In the entries below, find the line with "Prior Instruction I-27949" and the line with "Current Instruction I-14636"; give again those lines and every line between them, exactly.
--- Data Enclosed Below ---
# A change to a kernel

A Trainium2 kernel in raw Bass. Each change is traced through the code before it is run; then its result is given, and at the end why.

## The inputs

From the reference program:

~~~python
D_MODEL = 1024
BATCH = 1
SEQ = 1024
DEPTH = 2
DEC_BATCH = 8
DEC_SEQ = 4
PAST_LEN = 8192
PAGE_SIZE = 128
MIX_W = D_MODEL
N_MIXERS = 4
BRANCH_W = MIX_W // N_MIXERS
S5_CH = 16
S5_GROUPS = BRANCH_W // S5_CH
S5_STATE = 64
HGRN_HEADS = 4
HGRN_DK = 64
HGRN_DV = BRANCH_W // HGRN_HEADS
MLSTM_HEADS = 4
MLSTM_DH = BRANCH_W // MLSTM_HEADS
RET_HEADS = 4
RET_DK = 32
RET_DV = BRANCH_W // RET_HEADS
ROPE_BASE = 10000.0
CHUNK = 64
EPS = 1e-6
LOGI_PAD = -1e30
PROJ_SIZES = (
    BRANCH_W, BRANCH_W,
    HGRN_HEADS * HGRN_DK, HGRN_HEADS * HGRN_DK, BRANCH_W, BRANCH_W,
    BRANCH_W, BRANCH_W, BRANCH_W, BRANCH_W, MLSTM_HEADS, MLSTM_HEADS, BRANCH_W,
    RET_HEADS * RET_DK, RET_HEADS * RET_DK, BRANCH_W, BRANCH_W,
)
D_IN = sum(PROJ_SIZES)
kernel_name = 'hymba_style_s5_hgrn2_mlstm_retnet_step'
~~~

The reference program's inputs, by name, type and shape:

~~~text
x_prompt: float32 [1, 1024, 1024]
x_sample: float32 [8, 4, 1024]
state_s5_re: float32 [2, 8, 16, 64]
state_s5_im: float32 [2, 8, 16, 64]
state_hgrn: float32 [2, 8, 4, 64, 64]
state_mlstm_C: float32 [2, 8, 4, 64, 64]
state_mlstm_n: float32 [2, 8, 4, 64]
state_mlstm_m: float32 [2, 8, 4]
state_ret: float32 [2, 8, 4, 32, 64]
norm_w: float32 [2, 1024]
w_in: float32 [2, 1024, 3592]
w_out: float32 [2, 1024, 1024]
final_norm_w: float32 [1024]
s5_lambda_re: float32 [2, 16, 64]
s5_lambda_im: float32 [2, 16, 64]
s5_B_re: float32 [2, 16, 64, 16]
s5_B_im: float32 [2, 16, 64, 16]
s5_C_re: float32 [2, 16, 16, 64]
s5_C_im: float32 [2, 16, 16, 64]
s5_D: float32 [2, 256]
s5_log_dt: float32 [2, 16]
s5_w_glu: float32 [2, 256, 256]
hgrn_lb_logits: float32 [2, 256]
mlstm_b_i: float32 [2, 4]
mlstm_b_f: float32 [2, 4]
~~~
--- End of Enclosed Data ---
--- Data Enclosed Below ---
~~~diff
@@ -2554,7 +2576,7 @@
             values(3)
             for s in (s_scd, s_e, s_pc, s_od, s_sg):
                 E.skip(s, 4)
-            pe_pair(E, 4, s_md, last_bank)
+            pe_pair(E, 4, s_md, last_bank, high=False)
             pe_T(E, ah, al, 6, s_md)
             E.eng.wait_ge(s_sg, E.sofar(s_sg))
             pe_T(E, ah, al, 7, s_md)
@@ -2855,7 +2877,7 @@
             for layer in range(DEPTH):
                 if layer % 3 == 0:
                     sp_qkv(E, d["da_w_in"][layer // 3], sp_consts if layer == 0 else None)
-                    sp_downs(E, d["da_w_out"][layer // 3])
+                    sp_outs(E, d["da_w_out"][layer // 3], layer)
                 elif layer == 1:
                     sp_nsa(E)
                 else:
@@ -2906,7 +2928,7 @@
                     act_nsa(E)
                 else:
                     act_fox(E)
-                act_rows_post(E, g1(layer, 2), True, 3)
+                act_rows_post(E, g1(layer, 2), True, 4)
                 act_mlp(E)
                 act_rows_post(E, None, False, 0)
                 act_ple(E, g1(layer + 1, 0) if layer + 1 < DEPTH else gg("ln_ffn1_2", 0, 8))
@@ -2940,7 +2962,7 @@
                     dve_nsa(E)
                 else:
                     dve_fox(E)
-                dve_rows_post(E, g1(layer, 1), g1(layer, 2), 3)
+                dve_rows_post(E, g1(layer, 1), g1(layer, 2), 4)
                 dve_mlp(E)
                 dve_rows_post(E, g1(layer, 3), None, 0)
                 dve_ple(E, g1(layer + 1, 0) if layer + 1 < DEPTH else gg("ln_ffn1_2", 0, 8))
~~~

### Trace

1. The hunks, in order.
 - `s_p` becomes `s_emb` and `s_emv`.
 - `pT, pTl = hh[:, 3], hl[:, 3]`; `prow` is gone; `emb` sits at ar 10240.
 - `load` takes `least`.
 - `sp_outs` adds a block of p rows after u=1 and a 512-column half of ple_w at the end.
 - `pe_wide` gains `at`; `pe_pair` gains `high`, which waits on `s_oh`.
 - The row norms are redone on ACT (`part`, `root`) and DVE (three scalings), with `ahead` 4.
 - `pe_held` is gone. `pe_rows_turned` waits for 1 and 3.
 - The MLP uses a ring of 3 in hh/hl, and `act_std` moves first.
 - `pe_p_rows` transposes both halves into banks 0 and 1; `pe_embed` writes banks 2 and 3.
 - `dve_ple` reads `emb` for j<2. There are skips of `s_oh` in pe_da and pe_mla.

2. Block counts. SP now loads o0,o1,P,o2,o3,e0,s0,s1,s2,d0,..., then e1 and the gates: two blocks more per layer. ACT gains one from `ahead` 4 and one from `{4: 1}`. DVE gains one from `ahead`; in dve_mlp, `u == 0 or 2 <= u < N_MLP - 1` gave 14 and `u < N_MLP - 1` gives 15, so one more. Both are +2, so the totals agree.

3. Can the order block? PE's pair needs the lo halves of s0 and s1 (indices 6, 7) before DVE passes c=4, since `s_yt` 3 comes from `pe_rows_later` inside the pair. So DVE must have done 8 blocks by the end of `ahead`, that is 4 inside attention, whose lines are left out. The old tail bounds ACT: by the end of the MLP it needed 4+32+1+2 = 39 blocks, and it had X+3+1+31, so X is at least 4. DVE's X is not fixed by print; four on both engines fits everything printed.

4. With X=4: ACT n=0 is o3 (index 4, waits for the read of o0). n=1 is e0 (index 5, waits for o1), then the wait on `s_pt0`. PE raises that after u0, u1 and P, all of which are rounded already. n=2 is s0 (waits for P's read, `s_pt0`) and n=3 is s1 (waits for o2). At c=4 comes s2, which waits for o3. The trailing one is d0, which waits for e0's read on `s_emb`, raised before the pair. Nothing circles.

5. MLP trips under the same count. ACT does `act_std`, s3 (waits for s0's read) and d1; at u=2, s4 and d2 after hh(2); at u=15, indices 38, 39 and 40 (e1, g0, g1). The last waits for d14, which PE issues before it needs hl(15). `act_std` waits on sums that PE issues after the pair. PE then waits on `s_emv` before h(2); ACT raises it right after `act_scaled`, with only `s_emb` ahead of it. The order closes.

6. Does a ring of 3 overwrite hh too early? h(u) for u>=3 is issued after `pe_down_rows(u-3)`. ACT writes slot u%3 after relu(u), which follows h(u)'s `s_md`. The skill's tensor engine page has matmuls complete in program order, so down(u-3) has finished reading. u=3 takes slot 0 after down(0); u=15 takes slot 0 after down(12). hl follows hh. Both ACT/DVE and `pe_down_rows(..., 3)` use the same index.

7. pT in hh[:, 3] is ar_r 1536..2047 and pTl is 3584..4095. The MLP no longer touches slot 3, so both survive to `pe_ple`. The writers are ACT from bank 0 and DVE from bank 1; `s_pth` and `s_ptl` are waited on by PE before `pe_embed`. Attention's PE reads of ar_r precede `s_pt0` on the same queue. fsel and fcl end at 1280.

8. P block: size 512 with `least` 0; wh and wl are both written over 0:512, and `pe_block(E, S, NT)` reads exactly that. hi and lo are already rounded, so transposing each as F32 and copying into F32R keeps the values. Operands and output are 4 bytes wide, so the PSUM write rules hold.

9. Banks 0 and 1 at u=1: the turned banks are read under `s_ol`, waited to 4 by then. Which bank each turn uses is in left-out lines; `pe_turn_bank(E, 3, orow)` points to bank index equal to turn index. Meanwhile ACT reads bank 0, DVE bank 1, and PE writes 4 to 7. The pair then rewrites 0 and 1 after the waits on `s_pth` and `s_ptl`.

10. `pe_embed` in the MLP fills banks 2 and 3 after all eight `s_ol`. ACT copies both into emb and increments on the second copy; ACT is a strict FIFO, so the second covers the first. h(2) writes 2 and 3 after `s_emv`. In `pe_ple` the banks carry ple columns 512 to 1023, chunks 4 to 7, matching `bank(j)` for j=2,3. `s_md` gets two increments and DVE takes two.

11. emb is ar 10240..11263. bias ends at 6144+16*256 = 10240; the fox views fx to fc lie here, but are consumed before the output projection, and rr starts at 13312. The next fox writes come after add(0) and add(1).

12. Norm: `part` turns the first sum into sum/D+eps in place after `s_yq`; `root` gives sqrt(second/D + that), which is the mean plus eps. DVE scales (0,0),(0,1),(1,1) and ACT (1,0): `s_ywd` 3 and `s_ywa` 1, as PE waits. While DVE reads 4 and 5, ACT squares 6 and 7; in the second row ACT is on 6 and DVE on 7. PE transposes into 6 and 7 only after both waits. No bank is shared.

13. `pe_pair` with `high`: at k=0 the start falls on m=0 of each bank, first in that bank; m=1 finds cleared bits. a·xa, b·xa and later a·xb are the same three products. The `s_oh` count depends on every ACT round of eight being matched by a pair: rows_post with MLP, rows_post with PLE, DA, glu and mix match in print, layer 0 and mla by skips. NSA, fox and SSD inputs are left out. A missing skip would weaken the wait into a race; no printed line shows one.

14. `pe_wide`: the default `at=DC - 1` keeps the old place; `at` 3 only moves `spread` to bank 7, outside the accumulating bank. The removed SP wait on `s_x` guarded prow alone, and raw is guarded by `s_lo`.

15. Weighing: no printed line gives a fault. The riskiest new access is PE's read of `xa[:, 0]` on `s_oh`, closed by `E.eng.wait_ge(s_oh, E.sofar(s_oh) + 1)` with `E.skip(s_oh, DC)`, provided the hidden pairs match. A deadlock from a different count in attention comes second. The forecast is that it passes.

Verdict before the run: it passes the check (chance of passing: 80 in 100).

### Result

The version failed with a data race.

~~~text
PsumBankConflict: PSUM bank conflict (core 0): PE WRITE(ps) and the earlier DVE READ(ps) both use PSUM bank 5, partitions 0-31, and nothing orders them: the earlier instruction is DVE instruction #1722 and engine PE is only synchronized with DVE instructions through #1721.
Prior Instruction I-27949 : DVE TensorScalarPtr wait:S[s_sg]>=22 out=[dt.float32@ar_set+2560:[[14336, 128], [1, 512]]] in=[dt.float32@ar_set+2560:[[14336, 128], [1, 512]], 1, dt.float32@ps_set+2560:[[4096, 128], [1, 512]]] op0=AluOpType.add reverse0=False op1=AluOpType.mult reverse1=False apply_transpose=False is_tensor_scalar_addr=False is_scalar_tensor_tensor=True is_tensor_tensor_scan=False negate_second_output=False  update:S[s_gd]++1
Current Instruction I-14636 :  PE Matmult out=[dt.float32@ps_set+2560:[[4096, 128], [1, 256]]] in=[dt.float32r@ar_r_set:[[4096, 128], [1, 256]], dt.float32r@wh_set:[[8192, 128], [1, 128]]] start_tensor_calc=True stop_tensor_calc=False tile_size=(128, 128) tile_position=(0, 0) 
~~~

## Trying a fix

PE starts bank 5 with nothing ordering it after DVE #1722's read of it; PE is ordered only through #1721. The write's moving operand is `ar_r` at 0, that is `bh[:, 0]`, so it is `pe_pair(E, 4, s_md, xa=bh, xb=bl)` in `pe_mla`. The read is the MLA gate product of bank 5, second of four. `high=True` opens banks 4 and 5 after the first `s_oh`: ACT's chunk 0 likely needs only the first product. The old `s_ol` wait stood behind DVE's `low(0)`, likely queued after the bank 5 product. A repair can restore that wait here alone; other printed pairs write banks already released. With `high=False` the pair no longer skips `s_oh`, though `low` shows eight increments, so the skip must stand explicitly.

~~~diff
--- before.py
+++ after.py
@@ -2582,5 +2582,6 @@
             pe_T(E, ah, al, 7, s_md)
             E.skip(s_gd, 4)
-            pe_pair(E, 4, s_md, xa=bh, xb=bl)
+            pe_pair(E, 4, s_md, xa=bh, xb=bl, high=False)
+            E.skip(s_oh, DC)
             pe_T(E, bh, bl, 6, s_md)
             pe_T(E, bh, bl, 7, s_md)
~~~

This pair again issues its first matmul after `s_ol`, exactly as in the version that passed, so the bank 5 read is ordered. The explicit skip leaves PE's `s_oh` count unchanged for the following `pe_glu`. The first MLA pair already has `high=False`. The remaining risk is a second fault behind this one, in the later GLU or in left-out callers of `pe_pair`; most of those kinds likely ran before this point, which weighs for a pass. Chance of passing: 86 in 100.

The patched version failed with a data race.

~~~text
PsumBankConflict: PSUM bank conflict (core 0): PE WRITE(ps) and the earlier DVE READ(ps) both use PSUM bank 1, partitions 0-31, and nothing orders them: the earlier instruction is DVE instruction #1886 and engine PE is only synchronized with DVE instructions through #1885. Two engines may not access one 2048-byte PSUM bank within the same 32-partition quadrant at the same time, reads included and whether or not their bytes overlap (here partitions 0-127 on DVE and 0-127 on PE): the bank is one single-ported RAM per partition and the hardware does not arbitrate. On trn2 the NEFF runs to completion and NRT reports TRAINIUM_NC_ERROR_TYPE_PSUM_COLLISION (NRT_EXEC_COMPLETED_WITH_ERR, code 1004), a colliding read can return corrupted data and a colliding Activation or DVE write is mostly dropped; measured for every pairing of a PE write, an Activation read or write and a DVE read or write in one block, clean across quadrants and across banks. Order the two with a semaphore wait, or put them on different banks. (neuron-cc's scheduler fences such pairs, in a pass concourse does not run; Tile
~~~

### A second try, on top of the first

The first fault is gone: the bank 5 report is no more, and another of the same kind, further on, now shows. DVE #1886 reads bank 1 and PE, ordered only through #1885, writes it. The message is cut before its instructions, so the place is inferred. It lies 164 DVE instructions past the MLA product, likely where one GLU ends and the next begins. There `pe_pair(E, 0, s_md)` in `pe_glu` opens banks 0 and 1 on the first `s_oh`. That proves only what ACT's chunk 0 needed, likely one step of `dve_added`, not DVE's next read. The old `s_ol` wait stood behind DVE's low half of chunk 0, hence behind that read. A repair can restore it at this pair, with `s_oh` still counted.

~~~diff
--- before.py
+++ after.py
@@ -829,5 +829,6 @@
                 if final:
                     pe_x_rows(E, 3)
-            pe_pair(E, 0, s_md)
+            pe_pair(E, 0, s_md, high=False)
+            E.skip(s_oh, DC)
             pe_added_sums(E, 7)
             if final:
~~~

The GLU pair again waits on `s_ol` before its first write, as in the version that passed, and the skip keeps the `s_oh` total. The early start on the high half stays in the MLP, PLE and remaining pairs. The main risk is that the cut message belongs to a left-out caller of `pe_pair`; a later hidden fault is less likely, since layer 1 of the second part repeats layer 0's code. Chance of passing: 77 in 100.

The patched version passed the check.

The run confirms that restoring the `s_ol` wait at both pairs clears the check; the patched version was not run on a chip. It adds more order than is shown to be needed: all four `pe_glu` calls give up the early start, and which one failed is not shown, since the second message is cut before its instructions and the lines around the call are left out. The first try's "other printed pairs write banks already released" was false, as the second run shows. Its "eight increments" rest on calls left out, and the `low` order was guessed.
--- End of Enclosed Data ---
=== Output ===
Prior Instruction I-27949 : DVE TensorScalarPtr wait:S[s_sg]>=22 out=[dt.float32@ar_set+2560:[[14336, 128], [1, 512]]] in=[dt.float32@ar_set+2560:[[14336, 128], [1, 512]], 1, dt.float32@ps_set+2560:[[4096, 128], [1, 512]]] op0=AluOpType.add reverse0=False op1=AluOpType.mult reverse1=False apply_transpose=False is_tensor_scalar_addr=False is_scalar_tensor_tensor=True is_tensor_tensor_scan=False negate_second_output=False  update:S[s_gd]++1
Current Instruction I-14636 :  PE Matmult out=[dt.float32@ps_set+2560:[[4096, 128], [1, 256]]] in=[dt.float32r@ar_r_set:[[4096, 128], [1, 256]], dt.float32r@wh_set:[[8192, 128], [1, 128]]] start_tensor_calc=True stop_tensor_calc=False tile_size=(128, 128) tile_position=(0, 0) 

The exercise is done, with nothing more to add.